DATASET RECORDS>
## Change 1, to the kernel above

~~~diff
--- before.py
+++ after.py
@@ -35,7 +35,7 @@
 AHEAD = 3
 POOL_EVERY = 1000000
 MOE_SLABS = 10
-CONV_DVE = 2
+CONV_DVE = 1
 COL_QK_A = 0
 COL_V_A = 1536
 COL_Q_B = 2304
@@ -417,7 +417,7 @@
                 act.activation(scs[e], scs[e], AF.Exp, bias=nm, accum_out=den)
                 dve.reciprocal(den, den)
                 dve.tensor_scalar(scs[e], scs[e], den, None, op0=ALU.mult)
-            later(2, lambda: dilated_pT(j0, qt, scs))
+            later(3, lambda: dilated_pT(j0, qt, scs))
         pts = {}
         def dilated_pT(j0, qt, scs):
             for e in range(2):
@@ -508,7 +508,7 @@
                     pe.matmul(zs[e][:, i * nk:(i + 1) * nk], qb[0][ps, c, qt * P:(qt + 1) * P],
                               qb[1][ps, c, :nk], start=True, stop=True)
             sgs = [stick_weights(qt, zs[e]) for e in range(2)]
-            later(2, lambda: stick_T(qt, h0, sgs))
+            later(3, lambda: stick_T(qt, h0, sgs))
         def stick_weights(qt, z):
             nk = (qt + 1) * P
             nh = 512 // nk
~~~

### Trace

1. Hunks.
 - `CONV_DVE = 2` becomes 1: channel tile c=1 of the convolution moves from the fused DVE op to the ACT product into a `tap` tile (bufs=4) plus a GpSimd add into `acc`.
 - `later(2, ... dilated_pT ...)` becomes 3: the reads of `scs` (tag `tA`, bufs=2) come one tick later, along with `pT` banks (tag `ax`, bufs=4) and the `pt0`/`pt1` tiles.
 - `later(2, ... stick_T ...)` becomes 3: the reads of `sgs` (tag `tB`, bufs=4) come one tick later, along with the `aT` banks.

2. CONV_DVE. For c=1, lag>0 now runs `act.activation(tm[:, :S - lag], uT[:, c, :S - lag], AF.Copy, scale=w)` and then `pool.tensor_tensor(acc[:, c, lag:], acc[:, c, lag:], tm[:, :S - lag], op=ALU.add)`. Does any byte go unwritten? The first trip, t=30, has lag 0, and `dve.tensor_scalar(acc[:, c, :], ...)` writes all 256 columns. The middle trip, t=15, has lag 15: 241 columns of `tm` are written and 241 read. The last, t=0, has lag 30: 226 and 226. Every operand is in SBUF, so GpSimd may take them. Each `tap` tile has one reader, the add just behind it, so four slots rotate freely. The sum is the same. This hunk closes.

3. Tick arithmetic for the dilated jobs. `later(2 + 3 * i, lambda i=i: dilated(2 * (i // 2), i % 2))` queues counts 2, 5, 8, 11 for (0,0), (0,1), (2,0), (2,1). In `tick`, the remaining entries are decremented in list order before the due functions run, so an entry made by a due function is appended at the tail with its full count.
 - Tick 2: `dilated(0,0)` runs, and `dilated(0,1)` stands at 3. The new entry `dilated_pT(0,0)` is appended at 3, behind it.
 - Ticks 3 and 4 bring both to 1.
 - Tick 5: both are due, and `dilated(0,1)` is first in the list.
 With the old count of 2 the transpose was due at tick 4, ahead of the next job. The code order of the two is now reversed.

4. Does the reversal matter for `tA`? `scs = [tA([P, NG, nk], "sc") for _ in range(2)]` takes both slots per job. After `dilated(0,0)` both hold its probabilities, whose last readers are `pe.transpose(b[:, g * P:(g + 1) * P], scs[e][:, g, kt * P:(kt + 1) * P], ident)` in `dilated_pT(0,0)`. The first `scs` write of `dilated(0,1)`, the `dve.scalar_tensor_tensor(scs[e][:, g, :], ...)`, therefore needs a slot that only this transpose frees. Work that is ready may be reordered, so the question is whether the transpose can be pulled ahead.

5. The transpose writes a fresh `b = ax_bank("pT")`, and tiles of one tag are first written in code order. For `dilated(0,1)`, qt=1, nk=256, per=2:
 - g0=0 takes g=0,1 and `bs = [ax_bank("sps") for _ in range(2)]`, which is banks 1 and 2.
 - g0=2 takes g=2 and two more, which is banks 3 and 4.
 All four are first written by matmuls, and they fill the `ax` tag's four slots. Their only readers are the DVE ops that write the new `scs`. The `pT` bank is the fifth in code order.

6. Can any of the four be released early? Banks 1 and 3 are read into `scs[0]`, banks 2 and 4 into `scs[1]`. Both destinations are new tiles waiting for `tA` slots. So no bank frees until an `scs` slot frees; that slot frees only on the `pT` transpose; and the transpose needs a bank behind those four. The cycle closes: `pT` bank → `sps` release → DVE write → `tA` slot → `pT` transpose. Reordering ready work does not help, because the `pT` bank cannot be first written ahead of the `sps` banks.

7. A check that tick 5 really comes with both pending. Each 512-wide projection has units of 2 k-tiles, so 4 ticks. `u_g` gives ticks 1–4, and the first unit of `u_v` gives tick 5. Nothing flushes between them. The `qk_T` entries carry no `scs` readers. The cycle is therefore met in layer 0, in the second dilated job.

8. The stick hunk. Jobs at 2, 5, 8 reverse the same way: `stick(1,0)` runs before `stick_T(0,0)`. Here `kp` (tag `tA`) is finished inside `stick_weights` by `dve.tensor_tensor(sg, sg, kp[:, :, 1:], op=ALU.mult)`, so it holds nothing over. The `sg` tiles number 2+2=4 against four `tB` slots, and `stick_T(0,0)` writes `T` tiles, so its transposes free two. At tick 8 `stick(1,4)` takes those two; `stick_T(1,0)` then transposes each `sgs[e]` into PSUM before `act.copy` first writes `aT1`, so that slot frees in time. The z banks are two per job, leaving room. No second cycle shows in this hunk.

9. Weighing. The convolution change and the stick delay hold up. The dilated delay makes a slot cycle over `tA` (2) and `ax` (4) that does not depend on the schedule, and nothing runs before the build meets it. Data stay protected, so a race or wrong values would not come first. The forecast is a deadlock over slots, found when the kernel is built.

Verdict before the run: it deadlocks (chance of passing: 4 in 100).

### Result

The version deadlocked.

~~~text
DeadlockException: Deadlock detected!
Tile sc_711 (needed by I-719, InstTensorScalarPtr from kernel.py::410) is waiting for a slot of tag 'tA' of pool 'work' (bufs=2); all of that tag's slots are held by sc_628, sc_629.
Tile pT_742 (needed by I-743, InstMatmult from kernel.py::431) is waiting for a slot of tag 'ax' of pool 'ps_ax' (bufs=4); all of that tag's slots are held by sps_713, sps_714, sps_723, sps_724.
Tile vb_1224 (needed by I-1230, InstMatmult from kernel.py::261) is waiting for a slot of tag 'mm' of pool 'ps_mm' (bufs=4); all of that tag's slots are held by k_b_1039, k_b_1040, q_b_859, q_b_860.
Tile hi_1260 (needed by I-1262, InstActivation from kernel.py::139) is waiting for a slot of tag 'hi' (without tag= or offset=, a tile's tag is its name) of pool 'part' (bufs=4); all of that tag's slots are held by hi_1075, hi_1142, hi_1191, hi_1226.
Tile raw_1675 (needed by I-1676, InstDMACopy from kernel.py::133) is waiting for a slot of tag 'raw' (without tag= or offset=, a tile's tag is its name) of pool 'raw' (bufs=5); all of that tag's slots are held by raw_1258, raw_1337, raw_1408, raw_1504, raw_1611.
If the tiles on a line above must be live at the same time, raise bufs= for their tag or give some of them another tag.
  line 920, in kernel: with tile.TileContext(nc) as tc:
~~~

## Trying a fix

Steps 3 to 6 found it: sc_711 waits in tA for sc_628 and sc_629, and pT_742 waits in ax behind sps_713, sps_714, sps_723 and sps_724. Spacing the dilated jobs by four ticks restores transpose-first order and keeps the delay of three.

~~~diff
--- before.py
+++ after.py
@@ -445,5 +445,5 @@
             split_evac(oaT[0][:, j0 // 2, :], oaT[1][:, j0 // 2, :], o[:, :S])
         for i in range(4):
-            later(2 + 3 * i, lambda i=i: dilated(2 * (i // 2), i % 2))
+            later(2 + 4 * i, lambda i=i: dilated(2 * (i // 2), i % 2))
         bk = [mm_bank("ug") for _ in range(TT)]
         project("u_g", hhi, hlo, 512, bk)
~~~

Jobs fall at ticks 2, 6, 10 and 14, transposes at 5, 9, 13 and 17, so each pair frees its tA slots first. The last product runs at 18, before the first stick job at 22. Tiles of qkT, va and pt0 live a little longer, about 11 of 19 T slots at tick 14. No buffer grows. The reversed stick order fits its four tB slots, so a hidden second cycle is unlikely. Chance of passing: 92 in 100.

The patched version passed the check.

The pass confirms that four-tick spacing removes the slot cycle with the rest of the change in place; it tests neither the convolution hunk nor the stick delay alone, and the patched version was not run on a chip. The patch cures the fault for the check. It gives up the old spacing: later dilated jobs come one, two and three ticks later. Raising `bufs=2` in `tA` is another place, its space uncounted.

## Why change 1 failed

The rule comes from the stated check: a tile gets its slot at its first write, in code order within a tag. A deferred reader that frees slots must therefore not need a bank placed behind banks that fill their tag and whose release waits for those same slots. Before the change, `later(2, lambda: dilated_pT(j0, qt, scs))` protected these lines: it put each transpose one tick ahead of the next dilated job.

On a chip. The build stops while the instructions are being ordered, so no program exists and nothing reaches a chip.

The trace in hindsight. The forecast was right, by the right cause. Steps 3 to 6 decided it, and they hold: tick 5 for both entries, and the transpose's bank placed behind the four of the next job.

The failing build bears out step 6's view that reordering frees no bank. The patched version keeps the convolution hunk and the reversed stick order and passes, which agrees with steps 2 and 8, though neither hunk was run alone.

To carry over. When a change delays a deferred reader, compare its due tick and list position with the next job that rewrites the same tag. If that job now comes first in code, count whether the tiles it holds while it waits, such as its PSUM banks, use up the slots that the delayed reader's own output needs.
...
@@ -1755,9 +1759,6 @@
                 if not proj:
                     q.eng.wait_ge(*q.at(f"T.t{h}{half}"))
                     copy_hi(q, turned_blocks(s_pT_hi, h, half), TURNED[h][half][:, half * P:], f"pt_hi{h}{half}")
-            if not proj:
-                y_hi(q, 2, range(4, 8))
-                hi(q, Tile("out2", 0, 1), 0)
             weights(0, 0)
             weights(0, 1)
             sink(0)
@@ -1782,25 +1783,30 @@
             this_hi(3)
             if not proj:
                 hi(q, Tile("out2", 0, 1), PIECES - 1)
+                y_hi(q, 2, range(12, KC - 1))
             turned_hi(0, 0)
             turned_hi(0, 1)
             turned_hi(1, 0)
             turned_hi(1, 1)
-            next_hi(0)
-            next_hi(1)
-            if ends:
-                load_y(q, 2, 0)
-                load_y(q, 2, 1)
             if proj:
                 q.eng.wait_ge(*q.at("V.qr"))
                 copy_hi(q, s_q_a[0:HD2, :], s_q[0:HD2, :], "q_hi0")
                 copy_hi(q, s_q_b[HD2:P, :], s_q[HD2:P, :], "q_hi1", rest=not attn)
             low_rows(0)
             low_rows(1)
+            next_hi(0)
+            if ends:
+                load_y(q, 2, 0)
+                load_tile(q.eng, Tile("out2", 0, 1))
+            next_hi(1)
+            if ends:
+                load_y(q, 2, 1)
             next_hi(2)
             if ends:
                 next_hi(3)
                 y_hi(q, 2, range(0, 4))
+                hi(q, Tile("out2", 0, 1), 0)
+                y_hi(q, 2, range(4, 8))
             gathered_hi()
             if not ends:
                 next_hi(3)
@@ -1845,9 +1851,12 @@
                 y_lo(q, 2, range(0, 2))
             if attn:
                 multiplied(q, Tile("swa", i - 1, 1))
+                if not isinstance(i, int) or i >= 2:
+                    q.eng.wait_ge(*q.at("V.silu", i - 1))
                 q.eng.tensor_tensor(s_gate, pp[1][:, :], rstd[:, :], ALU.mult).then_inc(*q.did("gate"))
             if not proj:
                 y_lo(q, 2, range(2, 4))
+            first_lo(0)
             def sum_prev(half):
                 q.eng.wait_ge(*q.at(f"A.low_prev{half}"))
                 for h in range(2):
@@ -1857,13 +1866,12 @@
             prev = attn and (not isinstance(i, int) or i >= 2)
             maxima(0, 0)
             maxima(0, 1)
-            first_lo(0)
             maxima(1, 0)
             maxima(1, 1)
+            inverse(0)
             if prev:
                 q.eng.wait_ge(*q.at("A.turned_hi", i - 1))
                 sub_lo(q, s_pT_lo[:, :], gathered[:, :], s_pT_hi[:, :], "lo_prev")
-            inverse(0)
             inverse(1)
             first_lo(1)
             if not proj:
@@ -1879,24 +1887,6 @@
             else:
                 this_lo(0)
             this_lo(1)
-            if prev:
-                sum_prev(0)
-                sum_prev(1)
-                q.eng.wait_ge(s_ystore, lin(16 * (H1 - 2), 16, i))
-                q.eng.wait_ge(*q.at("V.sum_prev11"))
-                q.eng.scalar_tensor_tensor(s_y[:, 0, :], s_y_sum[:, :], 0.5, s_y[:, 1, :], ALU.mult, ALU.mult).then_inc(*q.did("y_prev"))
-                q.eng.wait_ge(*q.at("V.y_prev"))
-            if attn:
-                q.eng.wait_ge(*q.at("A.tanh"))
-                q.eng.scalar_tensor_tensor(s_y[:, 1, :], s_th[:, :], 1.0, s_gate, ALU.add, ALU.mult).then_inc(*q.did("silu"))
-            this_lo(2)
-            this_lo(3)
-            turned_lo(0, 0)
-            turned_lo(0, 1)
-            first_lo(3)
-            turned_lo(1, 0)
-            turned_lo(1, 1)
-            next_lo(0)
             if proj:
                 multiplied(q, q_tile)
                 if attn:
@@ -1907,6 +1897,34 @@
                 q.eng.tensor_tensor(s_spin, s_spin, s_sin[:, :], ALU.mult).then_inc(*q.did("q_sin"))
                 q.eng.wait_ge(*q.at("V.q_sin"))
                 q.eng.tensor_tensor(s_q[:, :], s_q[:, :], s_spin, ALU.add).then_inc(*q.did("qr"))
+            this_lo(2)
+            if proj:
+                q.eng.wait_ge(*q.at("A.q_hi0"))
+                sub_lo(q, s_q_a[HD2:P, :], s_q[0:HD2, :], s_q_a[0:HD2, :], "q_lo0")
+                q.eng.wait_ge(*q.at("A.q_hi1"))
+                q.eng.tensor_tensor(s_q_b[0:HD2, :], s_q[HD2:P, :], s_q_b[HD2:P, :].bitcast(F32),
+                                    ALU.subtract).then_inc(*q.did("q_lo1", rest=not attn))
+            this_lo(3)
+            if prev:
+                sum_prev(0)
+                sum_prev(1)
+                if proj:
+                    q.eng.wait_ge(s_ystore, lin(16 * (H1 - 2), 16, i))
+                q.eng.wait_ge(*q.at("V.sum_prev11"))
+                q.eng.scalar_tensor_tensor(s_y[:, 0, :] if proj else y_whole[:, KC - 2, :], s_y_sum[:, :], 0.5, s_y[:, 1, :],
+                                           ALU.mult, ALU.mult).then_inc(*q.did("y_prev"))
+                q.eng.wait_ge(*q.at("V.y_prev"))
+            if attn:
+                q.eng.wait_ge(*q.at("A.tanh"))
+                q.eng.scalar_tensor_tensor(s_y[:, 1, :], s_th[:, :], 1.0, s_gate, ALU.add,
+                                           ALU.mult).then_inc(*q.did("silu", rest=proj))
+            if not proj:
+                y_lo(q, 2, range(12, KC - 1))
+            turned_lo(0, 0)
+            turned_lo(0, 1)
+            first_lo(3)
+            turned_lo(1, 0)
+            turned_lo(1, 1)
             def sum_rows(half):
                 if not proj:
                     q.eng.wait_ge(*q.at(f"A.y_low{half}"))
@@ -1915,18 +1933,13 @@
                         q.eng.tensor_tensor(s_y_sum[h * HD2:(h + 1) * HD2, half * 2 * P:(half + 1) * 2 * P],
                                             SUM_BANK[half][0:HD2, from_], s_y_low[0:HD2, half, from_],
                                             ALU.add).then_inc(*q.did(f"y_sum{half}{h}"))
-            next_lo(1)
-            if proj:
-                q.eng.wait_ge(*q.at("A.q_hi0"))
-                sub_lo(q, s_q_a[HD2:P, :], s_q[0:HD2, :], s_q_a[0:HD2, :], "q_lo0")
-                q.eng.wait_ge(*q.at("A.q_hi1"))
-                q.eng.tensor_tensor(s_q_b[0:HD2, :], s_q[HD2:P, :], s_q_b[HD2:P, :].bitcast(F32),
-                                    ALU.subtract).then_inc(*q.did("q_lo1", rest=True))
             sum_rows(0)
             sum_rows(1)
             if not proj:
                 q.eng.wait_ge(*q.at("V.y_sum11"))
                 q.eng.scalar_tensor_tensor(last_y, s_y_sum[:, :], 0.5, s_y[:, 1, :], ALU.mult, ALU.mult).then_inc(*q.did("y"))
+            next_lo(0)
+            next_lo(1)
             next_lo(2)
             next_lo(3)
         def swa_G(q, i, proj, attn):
==
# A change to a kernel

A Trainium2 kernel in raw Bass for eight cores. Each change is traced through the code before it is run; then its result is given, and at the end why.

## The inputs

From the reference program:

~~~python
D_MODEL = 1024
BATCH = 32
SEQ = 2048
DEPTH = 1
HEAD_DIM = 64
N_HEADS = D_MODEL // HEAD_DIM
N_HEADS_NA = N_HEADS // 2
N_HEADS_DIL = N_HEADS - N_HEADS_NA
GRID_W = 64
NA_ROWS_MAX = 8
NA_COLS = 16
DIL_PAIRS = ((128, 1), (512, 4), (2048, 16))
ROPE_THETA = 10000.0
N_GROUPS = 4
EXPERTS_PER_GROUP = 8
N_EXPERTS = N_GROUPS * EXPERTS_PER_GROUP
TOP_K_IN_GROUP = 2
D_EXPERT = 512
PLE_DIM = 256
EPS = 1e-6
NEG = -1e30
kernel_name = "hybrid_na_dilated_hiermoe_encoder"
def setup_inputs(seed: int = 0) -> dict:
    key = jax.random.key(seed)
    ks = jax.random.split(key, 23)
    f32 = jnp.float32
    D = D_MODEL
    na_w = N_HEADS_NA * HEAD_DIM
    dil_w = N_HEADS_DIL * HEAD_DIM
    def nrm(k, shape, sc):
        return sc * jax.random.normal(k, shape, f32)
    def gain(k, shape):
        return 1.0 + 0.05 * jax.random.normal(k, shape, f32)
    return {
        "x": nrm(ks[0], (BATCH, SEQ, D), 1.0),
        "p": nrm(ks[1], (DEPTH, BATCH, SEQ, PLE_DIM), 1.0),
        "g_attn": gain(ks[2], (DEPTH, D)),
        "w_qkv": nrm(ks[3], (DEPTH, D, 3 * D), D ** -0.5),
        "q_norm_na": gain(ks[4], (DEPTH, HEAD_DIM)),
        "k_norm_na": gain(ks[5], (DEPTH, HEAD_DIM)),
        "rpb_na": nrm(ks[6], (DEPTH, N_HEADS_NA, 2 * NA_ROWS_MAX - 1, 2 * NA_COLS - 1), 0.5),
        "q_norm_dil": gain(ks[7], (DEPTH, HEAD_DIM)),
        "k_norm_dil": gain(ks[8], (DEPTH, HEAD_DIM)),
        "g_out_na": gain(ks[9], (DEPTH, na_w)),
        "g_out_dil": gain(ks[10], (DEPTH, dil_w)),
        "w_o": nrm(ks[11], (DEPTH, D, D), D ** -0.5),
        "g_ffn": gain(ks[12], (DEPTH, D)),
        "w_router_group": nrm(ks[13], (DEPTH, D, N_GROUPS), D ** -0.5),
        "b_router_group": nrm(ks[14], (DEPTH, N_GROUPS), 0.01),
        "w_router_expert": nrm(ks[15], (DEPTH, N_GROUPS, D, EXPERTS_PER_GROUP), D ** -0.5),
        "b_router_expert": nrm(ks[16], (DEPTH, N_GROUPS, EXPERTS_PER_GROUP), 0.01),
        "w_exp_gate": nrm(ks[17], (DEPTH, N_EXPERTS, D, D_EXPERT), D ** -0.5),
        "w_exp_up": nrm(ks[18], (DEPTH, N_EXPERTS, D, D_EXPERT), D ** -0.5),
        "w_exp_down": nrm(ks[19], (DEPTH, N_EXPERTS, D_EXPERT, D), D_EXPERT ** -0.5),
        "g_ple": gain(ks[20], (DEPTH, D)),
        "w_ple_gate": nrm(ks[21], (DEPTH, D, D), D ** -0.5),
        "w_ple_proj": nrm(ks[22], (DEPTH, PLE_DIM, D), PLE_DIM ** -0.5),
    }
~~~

PROMPT> All that is needed is the exact run of lines above from the line containing "y_lo(q, 2, range(2, 4))" through the line containing "-1907,6 +1897,34 @@", both of them included.

WRITTEN RESPONSE>
                 y_lo(q, 2, range(2, 4))
+            first_lo(0)
             def sum_prev(half):
                 q.eng.wait_ge(*q.at(f"A.low_prev{half}"))
                 for h in range(2):
@@ -1857,13 +1866,12 @@
             prev = attn and (not isinstance(i, int) or i >= 2)
             maxima(0, 0)
             maxima(0, 1)
-            first_lo(0)
             maxima(1, 0)
             maxima(1, 1)
+            inverse(0)
             if prev:
                 q.eng.wait_ge(*q.at("A.turned_hi", i - 1))
                 sub_lo(q, s_pT_lo[:, :], gathered[:, :], s_pT_hi[:, :], "lo_prev")
-            inverse(0)
             inverse(1)
             first_lo(1)
             if not proj:
@@ -1879,24 +1887,6 @@
             else:
                 this_lo(0)
             this_lo(1)
-            if prev:
-                sum_prev(0)
-                sum_prev(1)
-                q.eng.wait_ge(s_ystore, lin(16 * (H1 - 2), 16, i))
-                q.eng.wait_ge(*q.at("V.sum_prev11"))
-                q.eng.scalar_tensor_tensor(s_y[:, 0, :], s_y_sum[:, :], 0.5, s_y[:, 1, :], ALU.mult, ALU.mult).then_inc(*q.did("y_prev"))
-                q.eng.wait_ge(*q.at("V.y_prev"))
-            if attn:
-                q.eng.wait_ge(*q.at("A.tanh"))
-                q.eng.scalar_tensor_tensor(s_y[:, 1, :], s_th[:, :], 1.0, s_gate, ALU.add, ALU.mult).then_inc(*q.did("silu"))
-            this_lo(2)
-            this_lo(3)
-            turned_lo(0, 0)
-            turned_lo(0, 1)
-            first_lo(3)
-            turned_lo(1, 0)
-            turned_lo(1, 1)
-            next_lo(0)
             if proj:
                 multiplied(q, q_tile)
                 if attn:
@@ -1907,6 +1897,34 @@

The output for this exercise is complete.